The goal is to restate all of the records below word for word.

[Provided records — start]

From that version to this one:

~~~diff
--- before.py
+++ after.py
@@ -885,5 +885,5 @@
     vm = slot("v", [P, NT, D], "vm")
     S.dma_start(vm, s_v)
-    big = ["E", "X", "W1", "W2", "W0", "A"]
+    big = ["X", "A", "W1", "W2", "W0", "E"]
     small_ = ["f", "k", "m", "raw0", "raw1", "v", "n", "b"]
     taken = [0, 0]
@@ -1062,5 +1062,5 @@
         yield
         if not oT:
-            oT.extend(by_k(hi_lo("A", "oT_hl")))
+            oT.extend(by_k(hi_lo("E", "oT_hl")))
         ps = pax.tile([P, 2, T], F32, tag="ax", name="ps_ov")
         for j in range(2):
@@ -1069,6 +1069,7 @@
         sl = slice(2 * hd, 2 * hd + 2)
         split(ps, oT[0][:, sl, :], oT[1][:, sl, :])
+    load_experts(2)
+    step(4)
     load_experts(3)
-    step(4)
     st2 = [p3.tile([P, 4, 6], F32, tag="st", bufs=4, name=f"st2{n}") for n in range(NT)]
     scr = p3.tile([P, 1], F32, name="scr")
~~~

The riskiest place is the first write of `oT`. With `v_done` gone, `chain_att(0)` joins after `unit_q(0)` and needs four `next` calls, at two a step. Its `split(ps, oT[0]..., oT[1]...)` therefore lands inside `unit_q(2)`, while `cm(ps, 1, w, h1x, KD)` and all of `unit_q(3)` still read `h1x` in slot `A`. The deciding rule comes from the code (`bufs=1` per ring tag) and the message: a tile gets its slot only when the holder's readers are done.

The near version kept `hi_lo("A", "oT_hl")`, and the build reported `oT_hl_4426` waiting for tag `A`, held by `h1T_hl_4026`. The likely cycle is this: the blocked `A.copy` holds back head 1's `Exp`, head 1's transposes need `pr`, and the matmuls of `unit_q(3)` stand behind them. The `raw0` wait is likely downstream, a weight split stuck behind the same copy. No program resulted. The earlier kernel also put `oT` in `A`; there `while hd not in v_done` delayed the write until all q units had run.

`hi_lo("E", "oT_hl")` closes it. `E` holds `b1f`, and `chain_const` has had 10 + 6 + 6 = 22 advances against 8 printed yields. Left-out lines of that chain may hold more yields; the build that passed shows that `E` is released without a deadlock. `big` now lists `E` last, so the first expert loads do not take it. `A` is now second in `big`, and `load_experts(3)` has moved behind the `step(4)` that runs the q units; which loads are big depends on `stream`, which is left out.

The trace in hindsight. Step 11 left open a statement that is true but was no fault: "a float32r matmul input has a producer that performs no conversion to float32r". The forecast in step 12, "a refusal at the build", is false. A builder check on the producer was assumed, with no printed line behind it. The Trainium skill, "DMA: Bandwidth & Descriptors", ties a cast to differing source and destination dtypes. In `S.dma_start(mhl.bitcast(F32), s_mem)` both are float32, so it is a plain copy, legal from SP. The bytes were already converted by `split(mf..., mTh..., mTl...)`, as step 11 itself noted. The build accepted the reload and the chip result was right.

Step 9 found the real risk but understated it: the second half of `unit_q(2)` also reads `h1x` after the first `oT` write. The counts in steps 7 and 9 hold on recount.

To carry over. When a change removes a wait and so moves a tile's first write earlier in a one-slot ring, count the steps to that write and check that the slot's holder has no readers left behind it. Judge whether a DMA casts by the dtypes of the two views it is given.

[Provided records — finish]

» **Answer for this exercise**:
From that version to this one:

~~~diff
--- before.py
+++ after.py
@@ -885,5 +885,5 @@
     vm = slot("v", [P, NT, D], "vm")
     S.dma_start(vm, s_v)
-    big = ["E", "X", "W1", "W2", "W0", "A"]
+    big = ["X", "A", "W1", "W2", "W0", "E"]
     small_ = ["f", "k", "m", "raw0", "raw1", "v", "n", "b"]
     taken = [0, 0]
@@ -1062,5 +1062,5 @@
         yield
         if not oT:
-            oT.extend(by_k(hi_lo("A", "oT_hl")))
+            oT.extend(by_k(hi_lo("E", "oT_hl")))
         ps = pax.tile([P, 2, T], F32, tag="ax", name="ps_ov")
         for j in range(2):
@@ -1069,6 +1069,7 @@
         sl = slice(2 * hd, 2 * hd + 2)
         split(ps, oT[0][:, sl, :], oT[1][:, sl, :])
+    load_experts(2)
+    step(4)
     load_experts(3)
-    step(4)
     st2 = [p3.tile([P, 4, 6], F32, tag="st", bufs=4, name=f"st2{n}") for n in range(NT)]
     scr = p3.tile([P, 1], F32, name="scr")
~~~

The riskiest place is the first write of `oT`. With `v_done` gone, `chain_att(0)` joins after `unit_q(0)` and needs four `next` calls, at two a step. Its `split(ps, oT[0]..., oT[1]...)` therefore lands inside `unit_q(2)`, while `cm(ps, 1, w, h1x, KD)` and all of `unit_q(3)` still read `h1x` in slot `A`. The deciding rule comes from the code (`bufs=1` per ring tag) and the message: a tile gets its slot only when the holder's readers are done.

The near version kept `hi_lo("A", "oT_hl")`, and the build reported `oT_hl_4426` waiting for tag `A`, held by `h1T_hl_4026`. The likely cycle is this: the blocked `A.copy` holds back head 1's `Exp`, head 1's transposes need `pr`, and the matmuls of `unit_q(3)` stand behind them. The `raw0` wait is likely downstream, a weight split stuck behind the same copy. No program resulted. The earlier kernel also put `oT` in `A`; there `while hd not in v_done` delayed the write until all q units had run.

`hi_lo("E", "oT_hl")` closes it. `E` holds `b1f`, and `chain_const` has had 10 + 6 + 6 = 22 advances against 8 printed yields. Left-out lines of that chain may hold more yields; the build that passed shows that `E` is released without a deadlock. `big` now lists `E` last, so the first expert loads do not take it. `A` is now second in `big`, and `load_experts(3)` has moved behind the `step(4)` that runs the q units; which loads are big depends on `stream`, which is left out.

The trace in hindsight. Step 11 left open a statement that is true but was no fault: "a float32r matmul input has a producer that performs no conversion to float32r". The forecast in step 12, "a refusal at the build", is false. A builder check on the producer was assumed, with no printed line behind it. The Trainium skill, "DMA: Bandwidth & Descriptors", ties a cast to differing source and destination dtypes. In `S.dma_start(mhl.bitcast(F32), s_mem)` both are float32, so it is a plain copy, legal from SP. The bytes were already converted by `split(mf..., mTh..., mTl...)`, as step 11 itself noted. The build accepted the reload and the chip result was right.

Step 9 found the real risk but understated it: the second half of `unit_q(2)` also reads `h1x` after the first `oT` write. The counts in steps 7 and 9 hold on recount.

To carry over. When a change removes a wait and so moves a tile's first write earlier in a one-slot ring, count the steps to that write and check that the slot's holder has no readers left behind it. Judge whether a DMA casts by the dtypes of the two views it is given.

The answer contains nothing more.